Dataset entries:
• • • • •
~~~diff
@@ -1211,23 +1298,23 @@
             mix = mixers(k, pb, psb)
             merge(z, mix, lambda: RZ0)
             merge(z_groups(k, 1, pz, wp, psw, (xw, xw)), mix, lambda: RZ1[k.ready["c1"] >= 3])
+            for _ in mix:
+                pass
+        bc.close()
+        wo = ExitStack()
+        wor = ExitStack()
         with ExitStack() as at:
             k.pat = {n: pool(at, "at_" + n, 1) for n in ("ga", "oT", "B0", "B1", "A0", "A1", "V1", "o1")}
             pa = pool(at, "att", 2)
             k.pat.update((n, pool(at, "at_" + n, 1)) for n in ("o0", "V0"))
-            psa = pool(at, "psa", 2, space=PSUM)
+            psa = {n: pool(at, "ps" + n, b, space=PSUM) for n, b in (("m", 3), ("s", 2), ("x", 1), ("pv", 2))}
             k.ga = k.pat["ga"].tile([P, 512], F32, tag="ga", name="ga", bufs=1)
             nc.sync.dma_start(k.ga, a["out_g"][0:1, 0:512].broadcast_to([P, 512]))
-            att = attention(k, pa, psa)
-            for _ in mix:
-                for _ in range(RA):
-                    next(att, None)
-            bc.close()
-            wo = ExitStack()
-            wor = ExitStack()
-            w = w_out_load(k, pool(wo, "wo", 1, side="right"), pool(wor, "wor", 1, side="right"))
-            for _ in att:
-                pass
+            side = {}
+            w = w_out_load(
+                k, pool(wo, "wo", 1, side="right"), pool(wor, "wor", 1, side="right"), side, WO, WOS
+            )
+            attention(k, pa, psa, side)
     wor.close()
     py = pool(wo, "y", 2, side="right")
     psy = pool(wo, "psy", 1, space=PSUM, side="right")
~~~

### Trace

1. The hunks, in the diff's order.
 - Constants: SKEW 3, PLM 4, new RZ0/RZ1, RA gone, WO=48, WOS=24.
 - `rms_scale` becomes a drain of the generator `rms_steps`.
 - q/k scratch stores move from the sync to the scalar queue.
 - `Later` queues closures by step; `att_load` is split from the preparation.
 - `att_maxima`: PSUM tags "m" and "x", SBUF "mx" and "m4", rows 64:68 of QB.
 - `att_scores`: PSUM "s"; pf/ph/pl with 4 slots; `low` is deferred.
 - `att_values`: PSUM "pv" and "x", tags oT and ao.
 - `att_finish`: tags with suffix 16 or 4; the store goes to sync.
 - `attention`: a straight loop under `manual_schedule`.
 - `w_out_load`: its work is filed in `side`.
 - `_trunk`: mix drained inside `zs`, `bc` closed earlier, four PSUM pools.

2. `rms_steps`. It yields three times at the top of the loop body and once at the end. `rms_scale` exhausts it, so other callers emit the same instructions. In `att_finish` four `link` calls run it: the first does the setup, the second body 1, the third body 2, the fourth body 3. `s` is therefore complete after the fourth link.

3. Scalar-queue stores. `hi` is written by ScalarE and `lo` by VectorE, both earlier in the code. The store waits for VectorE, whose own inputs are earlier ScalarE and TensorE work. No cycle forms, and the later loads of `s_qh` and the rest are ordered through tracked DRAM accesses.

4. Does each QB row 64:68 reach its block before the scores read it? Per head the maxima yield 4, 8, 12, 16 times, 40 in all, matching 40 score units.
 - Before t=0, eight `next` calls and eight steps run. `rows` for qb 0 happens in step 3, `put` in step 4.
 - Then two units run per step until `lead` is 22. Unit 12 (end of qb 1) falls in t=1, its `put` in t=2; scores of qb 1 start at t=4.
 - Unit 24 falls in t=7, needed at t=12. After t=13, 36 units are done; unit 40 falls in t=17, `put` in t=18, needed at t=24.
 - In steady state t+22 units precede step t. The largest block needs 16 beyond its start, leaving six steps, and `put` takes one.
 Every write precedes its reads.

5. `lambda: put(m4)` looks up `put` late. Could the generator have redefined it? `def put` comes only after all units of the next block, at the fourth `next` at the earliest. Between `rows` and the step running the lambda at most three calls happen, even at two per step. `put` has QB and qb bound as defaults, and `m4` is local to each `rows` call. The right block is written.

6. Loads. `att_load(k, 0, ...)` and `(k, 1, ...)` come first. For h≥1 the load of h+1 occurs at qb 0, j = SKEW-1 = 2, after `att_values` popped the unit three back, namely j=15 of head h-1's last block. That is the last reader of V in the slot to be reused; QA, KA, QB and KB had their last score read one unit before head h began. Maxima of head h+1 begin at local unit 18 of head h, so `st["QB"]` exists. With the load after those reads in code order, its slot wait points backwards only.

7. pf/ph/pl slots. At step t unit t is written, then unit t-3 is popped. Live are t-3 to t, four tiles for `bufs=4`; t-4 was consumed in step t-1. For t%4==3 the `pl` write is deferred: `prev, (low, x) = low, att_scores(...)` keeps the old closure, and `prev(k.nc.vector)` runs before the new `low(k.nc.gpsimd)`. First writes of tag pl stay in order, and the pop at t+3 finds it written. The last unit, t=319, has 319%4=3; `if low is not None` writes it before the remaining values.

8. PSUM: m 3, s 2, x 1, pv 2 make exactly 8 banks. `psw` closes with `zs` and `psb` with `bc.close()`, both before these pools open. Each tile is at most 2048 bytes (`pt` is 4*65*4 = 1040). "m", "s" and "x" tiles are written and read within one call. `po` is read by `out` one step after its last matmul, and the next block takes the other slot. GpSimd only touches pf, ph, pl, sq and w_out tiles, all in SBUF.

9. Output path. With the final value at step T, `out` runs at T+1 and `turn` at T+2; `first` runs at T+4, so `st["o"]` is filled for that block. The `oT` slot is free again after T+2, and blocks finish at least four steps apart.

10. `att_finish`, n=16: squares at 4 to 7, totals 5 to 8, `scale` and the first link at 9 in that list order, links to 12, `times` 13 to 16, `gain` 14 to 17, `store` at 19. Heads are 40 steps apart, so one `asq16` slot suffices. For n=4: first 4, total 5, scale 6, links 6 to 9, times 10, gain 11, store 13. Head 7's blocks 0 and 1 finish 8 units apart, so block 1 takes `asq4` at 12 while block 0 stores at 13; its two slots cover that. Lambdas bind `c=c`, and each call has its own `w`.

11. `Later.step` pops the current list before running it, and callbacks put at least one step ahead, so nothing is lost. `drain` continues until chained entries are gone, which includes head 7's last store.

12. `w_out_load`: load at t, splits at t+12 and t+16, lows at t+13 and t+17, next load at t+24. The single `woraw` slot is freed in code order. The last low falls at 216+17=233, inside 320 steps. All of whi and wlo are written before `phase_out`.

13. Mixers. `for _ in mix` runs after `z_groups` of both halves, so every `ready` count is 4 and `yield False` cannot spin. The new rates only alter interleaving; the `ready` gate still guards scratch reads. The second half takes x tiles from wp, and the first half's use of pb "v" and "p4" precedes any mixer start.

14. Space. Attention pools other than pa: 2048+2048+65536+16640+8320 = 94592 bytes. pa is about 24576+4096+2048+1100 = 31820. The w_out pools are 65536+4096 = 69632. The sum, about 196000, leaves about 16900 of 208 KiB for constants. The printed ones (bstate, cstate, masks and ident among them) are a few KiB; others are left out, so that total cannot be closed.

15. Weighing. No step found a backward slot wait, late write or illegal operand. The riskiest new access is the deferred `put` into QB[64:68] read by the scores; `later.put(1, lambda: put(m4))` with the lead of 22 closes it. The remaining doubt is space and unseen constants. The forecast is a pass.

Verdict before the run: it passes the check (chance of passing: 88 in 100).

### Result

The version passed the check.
• • • • •
→ **WORK INSTRUCTIONS**
Reproduce every record above exactly as it is written.

→ **RESULT OF THE TASK**
~~~diff
@@ -1211,23 +1298,23 @@
             mix = mixers(k, pb, psb)
             merge(z, mix, lambda: RZ0)
             merge(z_groups(k, 1, pz, wp, psw, (xw, xw)), mix, lambda: RZ1[k.ready["c1"] >= 3])
+            for _ in mix:
+                pass
+        bc.close()
+        wo = ExitStack()
+        wor = ExitStack()
         with ExitStack() as at:
             k.pat = {n: pool(at, "at_" + n, 1) for n in ("ga", "oT", "B0", "B1", "A0", "A1", "V1", "o1")}
             pa = pool(at, "att", 2)
             k.pat.update((n, pool(at, "at_" + n, 1)) for n in ("o0", "V0"))
-            psa = pool(at, "psa", 2, space=PSUM)
+            psa = {n: pool(at, "ps" + n, b, space=PSUM) for n, b in (("m", 3), ("s", 2), ("x", 1), ("pv", 2))}
             k.ga = k.pat["ga"].tile([P, 512], F32, tag="ga", name="ga", bufs=1)
             nc.sync.dma_start(k.ga, a["out_g"][0:1, 0:512].broadcast_to([P, 512]))
-            att = attention(k, pa, psa)
-            for _ in mix:
-                for _ in range(RA):
-                    next(att, None)
-            bc.close()
-            wo = ExitStack()
-            wor = ExitStack()
-            w = w_out_load(k, pool(wo, "wo", 1, side="right"), pool(wor, "wor", 1, side="right"))
-            for _ in att:
-                pass
+            side = {}
+            w = w_out_load(
+                k, pool(wo, "wo", 1, side="right"), pool(wor, "wor", 1, side="right"), side, WO, WOS
+            )
+            attention(k, pa, psa, side)
     wor.close()
     py = pool(wo, "y", 2, side="right")
     psy = pool(wo, "psy", 1, space=PSUM, side="right")
~~~

### Trace

1. The hunks, in the diff's order.
 - Constants: SKEW 3, PLM 4, new RZ0/RZ1, RA gone, WO=48, WOS=24.
 - `rms_scale` becomes a drain of the generator `rms_steps`.
 - q/k scratch stores move from the sync to the scalar queue.
 - `Later` queues closures by step; `att_load` is split from the preparation.
 - `att_maxima`: PSUM tags "m" and "x", SBUF "mx" and "m4", rows 64:68 of QB.
 - `att_scores`: PSUM "s"; pf/ph/pl with 4 slots; `low` is deferred.
 - `att_values`: PSUM "pv" and "x", tags oT and ao.
 - `att_finish`: tags with suffix 16 or 4; the store goes to sync.
 - `attention`: a straight loop under `manual_schedule`.
 - `w_out_load`: its work is filed in `side`.
 - `_trunk`: mix drained inside `zs`, `bc` closed earlier, four PSUM pools.

2. `rms_steps`. It yields three times at the top of the loop body and once at the end. `rms_scale` exhausts it, so other callers emit the same instructions. In `att_finish` four `link` calls run it: the first does the setup, the second body 1, the third body 2, the fourth body 3. `s` is therefore complete after the fourth link.

3. Scalar-queue stores. `hi` is written by ScalarE and `lo` by VectorE, both earlier in the code. The store waits for VectorE, whose own inputs are earlier ScalarE and TensorE work. No cycle forms, and the later loads of `s_qh` and the rest are ordered through tracked DRAM accesses.

4. Does each QB row 64:68 reach its block before the scores read it? Per head the maxima yield 4, 8, 12, 16 times, 40 in all, matching 40 score units.
 - Before t=0, eight `next` calls and eight steps run. `rows` for qb 0 happens in step 3, `put` in step 4.
 - Then two units run per step until `lead` is 22. Unit 12 (end of qb 1) falls in t=1, its `put` in t=2; scores of qb 1 start at t=4.
 - Unit 24 falls in t=7, needed at t=12. After t=13, 36 units are done; unit 40 falls in t=17, `put` in t=18, needed at t=24.
 - In steady state t+22 units precede step t. The largest block needs 16 beyond its start, leaving six steps, and `put` takes one.
 Every write precedes its reads.

5. `lambda: put(m4)` looks up `put` late. Could the generator have redefined it? `def put` comes only after all units of the next block, at the fourth `next` at the earliest. Between `rows` and the step running the lambda at most three calls happen, even at two per step. `put` has QB and qb bound as defaults, and `m4` is local to each `rows` call. The right block is written.

6. Loads. `att_load(k, 0, ...)` and `(k, 1, ...)` come first. For h≥1 the load of h+1 occurs at qb 0, j = SKEW-1 = 2, after `att_values` popped the unit three back, namely j=15 of head h-1's last block. That is the last reader of V in the slot to be reused; QA, KA, QB and KB had their last score read one unit before head h began. Maxima of head h+1 begin at local unit 18 of head h, so `st["QB"]` exists. With the load after those reads in code order, its slot wait points backwards only.

7. pf/ph/pl slots. At step t unit t is written, then unit t-3 is popped. Live are t-3 to t, four tiles for `bufs=4`; t-4 was consumed in step t-1. For t%4==3 the `pl` write is deferred: `prev, (low, x) = low, att_scores(...)` keeps the old closure, and `prev(k.nc.vector)` runs before the new `low(k.nc.gpsimd)`. First writes of tag pl stay in order, and the pop at t+3 finds it written. The last unit, t=319, has 319%4=3; `if low is not None` writes it before the remaining values.

8. PSUM: m 3, s 2, x 1, pv 2 make exactly 8 banks. `psw` closes with `zs` and `psb` with `bc.close()`, both before these pools open. Each tile is at most 2048 bytes (`pt` is 4*65*4 = 1040). "m", "s" and "x" tiles are written and read within one call. `po` is read by `out` one step after its last matmul, and the next block takes the other slot. GpSimd only touches pf, ph, pl, sq and w_out tiles, all in SBUF.

9. Output path. With the final value at step T, `out` runs at T+1 and `turn` at T+2; `first` runs at T+4, so `st["o"]` is filled for that block. The `oT` slot is free again after T+2, and blocks finish at least four steps apart.

10. `att_finish`, n=16: squares at 4 to 7, totals 5 to 8, `scale` and the first link at 9 in that list order, links to 12, `times` 13 to 16, `gain` 14 to 17, `store` at 19. Heads are 40 steps apart, so one `asq16` slot suffices. For n=4: first 4, total 5, scale 6, links 6 to 9, times 10, gain 11, store 13. Head 7's blocks 0 and 1 finish 8 units apart, so block 1 takes `asq4` at 12 while block 0 stores at 13; its two slots cover that. Lambdas bind `c=c`, and each call has its own `w`.

11. `Later.step` pops the current list before running it, and callbacks put at least one step ahead, so nothing is lost. `drain` continues until chained entries are gone, which includes head 7's last store.

12. `w_out_load`: load at t, splits at t+12 and t+16, lows at t+13 and t+17, next load at t+24. The single `woraw` slot is freed in code order. The last low falls at 216+17=233, inside 320 steps. All of whi and wlo are written before `phase_out`.

13. Mixers. `for _ in mix` runs after `z_groups` of both halves, so every `ready` count is 4 and `yield False` cannot spin. The new rates only alter interleaving; the `ready` gate still guards scratch reads. The second half takes x tiles from wp, and the first half's use of pb "v" and "p4" precedes any mixer start.

14. Space. Attention pools other than pa: 2048+2048+65536+16640+8320 = 94592 bytes. pa is about 24576+4096+2048+1100 = 31820. The w_out pools are 65536+4096 = 69632. The sum, about 196000, leaves about 16900 of 208 KiB for constants. The printed ones (bstate, cstate, masks and ident among them) are a few KiB; others are left out, so that total cannot be closed.

15. Weighing. No step found a backward slot wait, late write or illegal operand. The riskiest new access is the deferred `put` into QB[64:68] read by the scores; `later.put(1, lambda: put(m4))` with the lead of 22 closes it. The remaining doubt is space and unseen constants. The forecast is a pass.

Verdict before the run: it passes the check (chance of passing: 88 in 100).

### Result

The version passed the check.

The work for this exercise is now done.